(Records from a data source)
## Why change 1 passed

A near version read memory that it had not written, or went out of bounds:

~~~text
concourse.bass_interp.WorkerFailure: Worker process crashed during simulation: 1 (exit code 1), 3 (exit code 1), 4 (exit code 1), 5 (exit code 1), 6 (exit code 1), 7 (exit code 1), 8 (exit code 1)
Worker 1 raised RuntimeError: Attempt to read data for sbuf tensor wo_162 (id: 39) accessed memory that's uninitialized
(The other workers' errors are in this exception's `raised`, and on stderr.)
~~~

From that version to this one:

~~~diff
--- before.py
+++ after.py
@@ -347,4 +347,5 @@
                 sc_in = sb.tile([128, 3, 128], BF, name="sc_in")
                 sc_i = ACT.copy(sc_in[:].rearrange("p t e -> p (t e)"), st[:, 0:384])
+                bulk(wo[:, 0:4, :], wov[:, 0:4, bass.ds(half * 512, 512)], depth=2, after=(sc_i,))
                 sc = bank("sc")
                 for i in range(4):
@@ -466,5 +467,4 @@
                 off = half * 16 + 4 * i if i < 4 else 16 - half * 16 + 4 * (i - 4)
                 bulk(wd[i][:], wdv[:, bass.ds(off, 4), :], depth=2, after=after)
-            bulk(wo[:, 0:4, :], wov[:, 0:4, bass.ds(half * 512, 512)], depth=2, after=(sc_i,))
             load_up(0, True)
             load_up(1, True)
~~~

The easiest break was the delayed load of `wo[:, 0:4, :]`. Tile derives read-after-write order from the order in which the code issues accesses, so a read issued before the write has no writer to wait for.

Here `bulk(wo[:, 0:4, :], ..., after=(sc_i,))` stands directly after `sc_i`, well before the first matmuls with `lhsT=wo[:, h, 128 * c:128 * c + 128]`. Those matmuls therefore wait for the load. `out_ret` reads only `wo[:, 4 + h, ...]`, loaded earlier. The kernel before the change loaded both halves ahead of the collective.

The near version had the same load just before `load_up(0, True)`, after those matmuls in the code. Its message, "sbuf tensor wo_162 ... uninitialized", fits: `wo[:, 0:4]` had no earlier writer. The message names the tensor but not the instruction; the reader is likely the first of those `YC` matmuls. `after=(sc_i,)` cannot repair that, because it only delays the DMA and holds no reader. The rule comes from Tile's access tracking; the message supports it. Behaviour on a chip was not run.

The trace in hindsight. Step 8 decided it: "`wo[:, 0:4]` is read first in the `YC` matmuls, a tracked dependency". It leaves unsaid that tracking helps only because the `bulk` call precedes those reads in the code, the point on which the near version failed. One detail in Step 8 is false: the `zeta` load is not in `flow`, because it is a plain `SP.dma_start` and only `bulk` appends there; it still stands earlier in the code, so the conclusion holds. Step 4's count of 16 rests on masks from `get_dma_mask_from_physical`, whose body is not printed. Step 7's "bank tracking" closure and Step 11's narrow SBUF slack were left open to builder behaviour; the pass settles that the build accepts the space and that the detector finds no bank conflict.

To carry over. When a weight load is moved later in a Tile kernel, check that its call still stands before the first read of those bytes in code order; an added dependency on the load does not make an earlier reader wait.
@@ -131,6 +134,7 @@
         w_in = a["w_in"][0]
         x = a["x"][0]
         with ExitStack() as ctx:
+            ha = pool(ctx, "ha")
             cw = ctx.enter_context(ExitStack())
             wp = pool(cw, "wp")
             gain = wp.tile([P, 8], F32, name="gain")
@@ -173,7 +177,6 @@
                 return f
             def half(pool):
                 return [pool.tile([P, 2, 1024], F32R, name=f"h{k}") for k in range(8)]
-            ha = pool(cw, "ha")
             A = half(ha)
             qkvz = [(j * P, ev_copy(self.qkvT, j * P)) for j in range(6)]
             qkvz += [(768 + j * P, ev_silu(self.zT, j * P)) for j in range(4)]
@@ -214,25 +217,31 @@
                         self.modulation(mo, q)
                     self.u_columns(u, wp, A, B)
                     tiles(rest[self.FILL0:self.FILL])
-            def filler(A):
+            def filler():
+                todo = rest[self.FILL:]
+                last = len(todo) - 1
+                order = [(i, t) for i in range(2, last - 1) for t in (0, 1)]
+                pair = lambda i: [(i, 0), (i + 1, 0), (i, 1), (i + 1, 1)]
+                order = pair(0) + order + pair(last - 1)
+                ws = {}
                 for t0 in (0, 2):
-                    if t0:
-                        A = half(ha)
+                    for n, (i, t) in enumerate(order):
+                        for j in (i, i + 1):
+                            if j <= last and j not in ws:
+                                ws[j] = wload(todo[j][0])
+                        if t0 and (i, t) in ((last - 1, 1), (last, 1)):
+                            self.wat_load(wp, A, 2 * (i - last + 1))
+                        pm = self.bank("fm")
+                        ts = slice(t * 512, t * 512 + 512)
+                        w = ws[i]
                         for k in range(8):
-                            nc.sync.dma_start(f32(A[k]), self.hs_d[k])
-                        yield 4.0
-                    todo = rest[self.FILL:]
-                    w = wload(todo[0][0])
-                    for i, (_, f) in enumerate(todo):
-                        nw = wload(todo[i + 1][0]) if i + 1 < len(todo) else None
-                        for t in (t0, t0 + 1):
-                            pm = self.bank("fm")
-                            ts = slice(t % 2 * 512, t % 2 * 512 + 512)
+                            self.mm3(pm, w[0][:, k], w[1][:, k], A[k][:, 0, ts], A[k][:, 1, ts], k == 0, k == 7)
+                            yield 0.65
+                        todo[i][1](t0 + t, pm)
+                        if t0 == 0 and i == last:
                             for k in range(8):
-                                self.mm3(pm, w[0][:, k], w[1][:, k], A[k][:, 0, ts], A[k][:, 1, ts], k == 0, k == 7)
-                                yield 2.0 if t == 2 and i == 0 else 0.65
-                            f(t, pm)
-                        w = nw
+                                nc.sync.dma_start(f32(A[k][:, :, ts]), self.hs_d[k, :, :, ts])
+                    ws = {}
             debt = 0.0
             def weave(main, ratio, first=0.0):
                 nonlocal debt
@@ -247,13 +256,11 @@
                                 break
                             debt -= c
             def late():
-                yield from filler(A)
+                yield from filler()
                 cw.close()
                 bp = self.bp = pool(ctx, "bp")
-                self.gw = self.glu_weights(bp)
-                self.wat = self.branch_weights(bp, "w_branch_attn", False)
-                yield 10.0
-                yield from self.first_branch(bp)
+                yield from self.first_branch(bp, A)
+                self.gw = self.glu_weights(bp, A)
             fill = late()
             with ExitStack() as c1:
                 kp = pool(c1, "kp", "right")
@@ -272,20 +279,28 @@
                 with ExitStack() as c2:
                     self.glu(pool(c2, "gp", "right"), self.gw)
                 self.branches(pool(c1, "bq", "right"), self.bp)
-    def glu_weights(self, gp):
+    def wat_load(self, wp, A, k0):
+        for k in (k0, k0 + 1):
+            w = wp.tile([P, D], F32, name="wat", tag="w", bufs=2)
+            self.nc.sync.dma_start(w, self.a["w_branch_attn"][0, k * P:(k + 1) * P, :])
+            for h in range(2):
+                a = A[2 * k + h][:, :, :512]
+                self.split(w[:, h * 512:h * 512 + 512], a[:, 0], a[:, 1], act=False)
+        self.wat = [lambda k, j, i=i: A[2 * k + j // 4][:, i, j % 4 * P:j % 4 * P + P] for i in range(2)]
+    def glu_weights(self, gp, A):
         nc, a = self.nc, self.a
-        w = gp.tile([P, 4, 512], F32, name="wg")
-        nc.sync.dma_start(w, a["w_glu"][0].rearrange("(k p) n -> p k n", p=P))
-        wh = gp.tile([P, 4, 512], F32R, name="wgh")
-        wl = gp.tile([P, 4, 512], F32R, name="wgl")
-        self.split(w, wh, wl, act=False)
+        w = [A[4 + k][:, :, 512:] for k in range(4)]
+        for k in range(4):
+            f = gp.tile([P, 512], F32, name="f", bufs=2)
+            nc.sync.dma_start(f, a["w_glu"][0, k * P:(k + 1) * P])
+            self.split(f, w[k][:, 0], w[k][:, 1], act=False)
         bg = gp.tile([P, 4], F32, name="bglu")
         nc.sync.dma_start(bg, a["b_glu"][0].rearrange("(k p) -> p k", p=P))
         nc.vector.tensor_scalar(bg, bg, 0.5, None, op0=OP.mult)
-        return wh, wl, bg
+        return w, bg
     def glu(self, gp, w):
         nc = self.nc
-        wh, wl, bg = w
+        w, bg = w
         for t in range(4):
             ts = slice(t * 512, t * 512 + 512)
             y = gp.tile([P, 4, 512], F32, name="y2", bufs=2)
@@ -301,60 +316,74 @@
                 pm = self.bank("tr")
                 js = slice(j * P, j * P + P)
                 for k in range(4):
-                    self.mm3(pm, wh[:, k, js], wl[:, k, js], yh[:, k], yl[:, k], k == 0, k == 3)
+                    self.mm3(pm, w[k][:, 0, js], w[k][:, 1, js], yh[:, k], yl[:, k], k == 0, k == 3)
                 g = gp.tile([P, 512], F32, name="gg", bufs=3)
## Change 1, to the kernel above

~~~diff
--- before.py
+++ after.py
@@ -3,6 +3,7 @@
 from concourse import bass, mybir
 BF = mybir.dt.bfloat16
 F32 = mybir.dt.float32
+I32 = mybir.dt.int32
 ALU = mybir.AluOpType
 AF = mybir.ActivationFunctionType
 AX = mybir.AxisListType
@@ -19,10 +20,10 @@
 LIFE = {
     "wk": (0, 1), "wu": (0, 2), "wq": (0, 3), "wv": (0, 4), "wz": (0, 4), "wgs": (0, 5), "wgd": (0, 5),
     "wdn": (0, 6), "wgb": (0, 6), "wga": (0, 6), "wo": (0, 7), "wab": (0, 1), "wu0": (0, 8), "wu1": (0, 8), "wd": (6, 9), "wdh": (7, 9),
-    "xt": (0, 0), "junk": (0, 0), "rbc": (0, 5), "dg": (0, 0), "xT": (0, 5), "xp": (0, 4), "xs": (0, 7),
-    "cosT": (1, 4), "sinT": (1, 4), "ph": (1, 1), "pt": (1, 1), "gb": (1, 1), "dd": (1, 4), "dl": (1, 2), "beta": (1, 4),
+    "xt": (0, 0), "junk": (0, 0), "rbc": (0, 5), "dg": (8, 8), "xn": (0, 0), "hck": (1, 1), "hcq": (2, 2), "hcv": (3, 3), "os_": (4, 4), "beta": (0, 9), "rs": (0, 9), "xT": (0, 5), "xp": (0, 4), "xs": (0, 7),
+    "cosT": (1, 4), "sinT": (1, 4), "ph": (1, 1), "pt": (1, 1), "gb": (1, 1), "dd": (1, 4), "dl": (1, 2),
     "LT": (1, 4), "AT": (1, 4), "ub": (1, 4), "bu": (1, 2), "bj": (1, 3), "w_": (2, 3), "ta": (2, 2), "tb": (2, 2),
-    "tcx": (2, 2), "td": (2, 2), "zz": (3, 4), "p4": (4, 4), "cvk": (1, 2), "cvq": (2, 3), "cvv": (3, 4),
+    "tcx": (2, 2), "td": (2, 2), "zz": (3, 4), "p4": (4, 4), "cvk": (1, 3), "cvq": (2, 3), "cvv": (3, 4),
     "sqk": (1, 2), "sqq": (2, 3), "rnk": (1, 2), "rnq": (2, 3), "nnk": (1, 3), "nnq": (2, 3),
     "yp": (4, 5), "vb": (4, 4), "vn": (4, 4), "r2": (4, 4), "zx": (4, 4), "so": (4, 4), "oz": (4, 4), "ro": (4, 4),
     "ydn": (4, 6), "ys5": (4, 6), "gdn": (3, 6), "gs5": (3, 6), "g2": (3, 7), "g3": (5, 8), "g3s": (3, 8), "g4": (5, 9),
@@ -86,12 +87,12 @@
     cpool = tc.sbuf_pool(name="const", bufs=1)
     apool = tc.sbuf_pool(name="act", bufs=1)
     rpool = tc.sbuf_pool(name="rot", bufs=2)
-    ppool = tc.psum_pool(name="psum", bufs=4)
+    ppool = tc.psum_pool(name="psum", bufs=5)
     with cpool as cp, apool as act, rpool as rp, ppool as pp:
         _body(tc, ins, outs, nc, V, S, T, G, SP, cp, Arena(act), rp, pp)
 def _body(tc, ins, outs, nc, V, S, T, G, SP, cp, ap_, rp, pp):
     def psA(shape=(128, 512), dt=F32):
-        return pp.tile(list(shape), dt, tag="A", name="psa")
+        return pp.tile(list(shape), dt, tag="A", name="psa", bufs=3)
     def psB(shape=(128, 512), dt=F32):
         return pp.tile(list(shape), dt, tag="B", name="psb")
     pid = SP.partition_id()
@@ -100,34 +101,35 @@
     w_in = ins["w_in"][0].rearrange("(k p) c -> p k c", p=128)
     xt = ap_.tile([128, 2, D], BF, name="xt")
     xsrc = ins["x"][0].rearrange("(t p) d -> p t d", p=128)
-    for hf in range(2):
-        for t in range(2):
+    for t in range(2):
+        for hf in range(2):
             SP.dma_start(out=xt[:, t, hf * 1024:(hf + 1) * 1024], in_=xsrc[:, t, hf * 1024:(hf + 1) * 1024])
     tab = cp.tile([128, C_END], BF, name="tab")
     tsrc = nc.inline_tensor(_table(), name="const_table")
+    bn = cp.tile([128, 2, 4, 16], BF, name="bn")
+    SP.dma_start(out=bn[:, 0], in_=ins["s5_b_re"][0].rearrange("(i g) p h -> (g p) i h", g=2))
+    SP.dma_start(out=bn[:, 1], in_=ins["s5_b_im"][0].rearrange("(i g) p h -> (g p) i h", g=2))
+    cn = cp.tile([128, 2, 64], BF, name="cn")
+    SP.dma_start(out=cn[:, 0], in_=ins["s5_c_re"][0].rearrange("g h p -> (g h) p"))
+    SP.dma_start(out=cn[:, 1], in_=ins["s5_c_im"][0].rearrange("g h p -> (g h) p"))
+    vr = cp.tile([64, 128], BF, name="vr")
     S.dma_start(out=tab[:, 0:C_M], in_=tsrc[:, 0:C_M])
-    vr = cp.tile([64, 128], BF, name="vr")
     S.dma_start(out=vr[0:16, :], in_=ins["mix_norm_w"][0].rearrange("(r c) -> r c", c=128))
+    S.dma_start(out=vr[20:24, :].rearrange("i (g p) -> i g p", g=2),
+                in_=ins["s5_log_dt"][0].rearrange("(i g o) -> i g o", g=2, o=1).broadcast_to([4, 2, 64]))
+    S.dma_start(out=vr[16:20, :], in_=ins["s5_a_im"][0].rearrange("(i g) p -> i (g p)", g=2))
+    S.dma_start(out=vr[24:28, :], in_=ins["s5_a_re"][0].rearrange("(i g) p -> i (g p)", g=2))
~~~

> _Problem requirements_
For each line in the data that holds the word "ExitStack", copy the line.

> _Solution for this task_
         with ExitStack() as ctx:
             cw = ctx.enter_context(ExitStack())
             with ExitStack() as c1:
                 with ExitStack() as c2:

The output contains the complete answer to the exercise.